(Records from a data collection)
══════════

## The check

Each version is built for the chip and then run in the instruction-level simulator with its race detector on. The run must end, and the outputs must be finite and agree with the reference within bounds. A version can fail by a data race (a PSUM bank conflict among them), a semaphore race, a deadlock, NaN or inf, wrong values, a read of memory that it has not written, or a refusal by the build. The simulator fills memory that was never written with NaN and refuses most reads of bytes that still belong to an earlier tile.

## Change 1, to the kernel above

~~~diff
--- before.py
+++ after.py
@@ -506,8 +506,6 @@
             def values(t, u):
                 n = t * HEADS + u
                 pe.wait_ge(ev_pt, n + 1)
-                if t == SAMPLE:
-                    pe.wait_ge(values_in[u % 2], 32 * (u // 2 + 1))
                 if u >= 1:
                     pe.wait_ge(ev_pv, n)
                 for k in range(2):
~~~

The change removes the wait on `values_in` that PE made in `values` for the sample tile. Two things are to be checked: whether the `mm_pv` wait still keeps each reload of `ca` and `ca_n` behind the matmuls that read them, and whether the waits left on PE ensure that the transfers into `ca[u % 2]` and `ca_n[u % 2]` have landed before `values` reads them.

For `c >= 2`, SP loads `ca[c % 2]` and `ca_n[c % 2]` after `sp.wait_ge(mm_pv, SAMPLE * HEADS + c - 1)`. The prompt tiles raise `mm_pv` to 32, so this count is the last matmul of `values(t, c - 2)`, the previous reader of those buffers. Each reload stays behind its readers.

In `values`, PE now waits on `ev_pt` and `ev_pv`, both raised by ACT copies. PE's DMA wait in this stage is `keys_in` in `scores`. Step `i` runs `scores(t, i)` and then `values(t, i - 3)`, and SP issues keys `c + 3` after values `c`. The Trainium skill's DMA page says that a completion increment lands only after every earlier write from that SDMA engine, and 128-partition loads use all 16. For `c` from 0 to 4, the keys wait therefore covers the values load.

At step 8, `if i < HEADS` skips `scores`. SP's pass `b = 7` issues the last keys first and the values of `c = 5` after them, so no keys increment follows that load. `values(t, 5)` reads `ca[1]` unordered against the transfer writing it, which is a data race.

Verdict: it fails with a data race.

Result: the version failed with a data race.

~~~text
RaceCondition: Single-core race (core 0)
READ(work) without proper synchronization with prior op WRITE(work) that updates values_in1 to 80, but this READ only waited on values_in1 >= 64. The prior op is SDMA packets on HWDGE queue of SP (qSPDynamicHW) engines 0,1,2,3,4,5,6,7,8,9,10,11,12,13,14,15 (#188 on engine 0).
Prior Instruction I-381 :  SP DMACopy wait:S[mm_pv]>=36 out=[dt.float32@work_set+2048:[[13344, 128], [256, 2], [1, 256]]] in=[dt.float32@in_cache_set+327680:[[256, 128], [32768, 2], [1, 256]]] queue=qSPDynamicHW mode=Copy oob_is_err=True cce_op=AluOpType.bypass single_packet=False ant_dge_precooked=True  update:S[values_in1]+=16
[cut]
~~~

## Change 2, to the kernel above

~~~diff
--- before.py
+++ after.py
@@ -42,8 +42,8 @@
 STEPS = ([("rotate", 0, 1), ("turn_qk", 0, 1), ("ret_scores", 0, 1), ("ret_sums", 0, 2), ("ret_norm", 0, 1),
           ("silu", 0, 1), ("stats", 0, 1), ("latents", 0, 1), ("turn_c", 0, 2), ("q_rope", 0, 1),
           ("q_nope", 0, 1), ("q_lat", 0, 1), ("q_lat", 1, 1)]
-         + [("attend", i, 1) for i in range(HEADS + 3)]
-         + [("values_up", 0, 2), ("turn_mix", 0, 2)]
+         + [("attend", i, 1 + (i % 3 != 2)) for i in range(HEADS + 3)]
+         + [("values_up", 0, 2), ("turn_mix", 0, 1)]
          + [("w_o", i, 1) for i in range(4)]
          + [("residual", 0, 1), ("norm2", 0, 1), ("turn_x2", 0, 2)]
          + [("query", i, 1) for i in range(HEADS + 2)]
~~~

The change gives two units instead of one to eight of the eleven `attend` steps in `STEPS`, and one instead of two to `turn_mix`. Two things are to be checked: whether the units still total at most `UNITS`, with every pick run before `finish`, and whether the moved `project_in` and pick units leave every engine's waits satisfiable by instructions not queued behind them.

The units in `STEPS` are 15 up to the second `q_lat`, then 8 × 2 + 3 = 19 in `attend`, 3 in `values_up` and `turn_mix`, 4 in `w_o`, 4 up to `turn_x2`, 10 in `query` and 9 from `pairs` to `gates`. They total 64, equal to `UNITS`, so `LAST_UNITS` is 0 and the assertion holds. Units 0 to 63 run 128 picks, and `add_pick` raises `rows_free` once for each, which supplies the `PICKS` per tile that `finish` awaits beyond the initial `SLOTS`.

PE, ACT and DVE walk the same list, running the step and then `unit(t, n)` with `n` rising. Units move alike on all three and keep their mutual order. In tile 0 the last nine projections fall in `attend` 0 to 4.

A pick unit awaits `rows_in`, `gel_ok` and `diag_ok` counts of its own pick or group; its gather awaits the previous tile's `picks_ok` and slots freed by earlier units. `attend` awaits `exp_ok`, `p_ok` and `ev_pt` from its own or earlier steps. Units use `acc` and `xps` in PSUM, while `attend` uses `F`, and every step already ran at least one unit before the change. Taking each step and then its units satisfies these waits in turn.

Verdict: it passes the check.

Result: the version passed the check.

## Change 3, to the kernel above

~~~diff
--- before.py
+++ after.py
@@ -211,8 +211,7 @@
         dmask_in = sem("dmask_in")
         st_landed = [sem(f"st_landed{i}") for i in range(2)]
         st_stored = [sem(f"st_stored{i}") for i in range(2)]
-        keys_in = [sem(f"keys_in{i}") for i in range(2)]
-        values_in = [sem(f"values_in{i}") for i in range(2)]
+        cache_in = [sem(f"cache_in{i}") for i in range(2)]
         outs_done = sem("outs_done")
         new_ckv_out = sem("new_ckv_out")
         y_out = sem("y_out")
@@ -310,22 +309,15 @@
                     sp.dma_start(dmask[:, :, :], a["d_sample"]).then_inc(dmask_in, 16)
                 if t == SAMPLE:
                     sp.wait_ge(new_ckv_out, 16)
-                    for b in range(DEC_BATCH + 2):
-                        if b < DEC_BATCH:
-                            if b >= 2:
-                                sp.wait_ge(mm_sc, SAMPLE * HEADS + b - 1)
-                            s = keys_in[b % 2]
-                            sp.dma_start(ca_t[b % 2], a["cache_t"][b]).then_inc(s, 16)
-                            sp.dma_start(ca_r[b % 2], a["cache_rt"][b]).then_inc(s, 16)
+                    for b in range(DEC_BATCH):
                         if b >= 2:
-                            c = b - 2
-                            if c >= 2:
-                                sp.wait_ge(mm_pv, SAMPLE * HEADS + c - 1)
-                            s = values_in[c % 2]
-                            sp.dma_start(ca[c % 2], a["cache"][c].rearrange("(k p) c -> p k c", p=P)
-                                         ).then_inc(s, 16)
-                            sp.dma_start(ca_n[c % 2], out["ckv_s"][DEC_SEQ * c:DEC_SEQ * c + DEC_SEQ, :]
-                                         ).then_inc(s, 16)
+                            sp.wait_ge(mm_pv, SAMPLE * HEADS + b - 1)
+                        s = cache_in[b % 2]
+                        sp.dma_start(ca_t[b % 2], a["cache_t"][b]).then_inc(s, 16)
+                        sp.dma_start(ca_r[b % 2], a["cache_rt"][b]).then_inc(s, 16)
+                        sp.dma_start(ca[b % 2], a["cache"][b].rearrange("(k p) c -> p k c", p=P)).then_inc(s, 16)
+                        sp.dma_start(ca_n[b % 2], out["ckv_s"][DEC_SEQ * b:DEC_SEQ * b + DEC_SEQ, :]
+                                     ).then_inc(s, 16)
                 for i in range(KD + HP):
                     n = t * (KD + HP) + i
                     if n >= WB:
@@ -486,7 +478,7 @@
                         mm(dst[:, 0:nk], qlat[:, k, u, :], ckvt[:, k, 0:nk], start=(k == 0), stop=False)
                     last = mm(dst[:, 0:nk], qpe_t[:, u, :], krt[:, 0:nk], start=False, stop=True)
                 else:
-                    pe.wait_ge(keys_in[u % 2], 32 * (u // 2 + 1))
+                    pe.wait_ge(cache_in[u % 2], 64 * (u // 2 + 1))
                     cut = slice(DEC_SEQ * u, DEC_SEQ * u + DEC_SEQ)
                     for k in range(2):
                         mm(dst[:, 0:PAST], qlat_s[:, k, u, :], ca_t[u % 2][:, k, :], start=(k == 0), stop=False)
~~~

══════════

== WHAT NEEDS TO BE DONE ==
Look over the data above and show each line that contains "Verdict".

== SOLUTION TO THE PROBLEM ==
Verdict: it fails with a data race.
Verdict: it passes the check.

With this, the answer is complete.